- **WHAT TO WORK ON**
Which lines of the entries contain the word "gives"? Please list them.

Dataset records

- - - -

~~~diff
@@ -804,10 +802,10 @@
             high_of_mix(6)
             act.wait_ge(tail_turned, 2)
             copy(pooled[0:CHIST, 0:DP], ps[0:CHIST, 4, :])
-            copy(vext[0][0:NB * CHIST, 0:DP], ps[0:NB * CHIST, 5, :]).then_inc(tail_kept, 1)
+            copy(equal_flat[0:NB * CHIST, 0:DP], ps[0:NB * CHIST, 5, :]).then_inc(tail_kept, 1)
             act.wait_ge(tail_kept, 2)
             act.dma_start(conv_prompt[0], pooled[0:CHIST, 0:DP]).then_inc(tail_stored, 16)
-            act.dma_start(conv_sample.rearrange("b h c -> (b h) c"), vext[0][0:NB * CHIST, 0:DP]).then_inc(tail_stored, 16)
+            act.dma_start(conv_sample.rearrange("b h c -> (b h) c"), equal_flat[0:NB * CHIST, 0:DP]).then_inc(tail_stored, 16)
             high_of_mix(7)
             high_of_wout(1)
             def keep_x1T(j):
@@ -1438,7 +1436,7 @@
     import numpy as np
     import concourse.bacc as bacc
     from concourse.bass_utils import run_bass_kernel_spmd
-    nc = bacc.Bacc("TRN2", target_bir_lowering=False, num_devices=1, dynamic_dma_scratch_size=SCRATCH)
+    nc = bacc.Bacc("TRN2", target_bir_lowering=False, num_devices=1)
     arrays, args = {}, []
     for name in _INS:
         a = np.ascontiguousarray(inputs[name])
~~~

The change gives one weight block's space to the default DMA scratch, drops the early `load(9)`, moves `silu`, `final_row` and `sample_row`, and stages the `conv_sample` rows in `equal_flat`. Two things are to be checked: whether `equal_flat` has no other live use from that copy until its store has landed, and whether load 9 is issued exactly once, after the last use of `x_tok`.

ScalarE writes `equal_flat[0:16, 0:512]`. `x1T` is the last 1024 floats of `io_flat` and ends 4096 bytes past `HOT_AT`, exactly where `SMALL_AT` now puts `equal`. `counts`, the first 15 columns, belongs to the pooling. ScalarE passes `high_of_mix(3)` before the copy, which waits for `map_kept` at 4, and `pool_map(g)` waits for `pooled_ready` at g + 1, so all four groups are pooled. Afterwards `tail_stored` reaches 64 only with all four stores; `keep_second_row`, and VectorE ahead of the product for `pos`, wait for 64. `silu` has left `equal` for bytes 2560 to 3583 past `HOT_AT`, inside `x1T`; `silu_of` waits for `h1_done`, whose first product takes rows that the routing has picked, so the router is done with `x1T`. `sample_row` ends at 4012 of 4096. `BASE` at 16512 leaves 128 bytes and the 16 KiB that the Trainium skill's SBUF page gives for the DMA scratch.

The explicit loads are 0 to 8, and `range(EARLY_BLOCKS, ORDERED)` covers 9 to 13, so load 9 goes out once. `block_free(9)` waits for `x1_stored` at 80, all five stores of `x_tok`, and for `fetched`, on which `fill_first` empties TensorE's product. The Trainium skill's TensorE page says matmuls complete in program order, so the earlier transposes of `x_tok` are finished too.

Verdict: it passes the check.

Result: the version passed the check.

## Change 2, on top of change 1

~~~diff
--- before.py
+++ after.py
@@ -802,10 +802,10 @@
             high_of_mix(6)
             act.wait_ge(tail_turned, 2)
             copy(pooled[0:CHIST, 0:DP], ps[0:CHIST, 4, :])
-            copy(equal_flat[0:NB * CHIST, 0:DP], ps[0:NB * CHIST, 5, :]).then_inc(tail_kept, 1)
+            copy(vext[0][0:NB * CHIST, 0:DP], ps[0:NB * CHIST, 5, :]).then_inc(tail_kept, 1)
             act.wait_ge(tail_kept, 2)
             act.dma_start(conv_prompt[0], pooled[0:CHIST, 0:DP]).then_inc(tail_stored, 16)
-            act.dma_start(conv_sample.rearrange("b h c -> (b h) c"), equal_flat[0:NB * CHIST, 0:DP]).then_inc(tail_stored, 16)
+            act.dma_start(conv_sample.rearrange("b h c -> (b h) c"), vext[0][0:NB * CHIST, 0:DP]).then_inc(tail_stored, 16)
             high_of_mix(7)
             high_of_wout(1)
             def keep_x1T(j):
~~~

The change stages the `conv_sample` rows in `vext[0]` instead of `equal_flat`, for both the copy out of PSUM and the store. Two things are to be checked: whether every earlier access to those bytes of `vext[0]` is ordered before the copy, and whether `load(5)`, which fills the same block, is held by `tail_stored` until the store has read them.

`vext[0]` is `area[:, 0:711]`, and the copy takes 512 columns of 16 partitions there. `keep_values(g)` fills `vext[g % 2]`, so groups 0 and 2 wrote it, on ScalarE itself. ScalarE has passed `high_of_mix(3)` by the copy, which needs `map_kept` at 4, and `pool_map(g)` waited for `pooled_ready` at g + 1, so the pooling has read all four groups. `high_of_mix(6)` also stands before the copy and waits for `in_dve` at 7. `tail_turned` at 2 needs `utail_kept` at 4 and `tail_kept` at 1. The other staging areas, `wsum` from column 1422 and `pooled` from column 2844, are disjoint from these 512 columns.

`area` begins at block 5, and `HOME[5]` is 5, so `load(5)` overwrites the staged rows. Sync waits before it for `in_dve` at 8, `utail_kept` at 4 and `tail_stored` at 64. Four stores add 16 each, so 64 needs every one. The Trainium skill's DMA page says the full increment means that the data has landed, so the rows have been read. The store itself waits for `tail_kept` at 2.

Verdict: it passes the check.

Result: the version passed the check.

- - - -

- **EXERCISE RESULT**
The change gives one weight block's space to the default DMA scratch, drops the early `load(9)`, moves `silu`, `final_row` and `sample_row`, and stages the `conv_sample` rows in `equal_flat`. Two things are to be checked: whether `equal_flat` has no other live use from that copy until its store has landed, and whether load 9 is issued exactly once, after the last use of `x_tok`.
ScalarE writes `equal_flat[0:16, 0:512]`. `x1T` is the last 1024 floats of `io_flat` and ends 4096 bytes past `HOT_AT`, exactly where `SMALL_AT` now puts `equal`. `counts`, the first 15 columns, belongs to the pooling. ScalarE passes `high_of_mix(3)` before the copy, which waits for `map_kept` at 4, and `pool_map(g)` waits for `pooled_ready` at g + 1, so all four groups are pooled. Afterwards `tail_stored` reaches 64 only with all four stores; `keep_second_row`, and VectorE ahead of the product for `pos`, wait for 64. `silu` has left `equal` for bytes 2560 to 3583 past `HOT_AT`, inside `x1T`; `silu_of` waits for `h1_done`, whose first product takes rows that the routing has picked, so the router is done with `x1T`. `sample_row` ends at 4012 of 4096. `BASE` at 16512 leaves 128 bytes and the 16 KiB that the Trainium skill's SBUF page gives for the DMA scratch.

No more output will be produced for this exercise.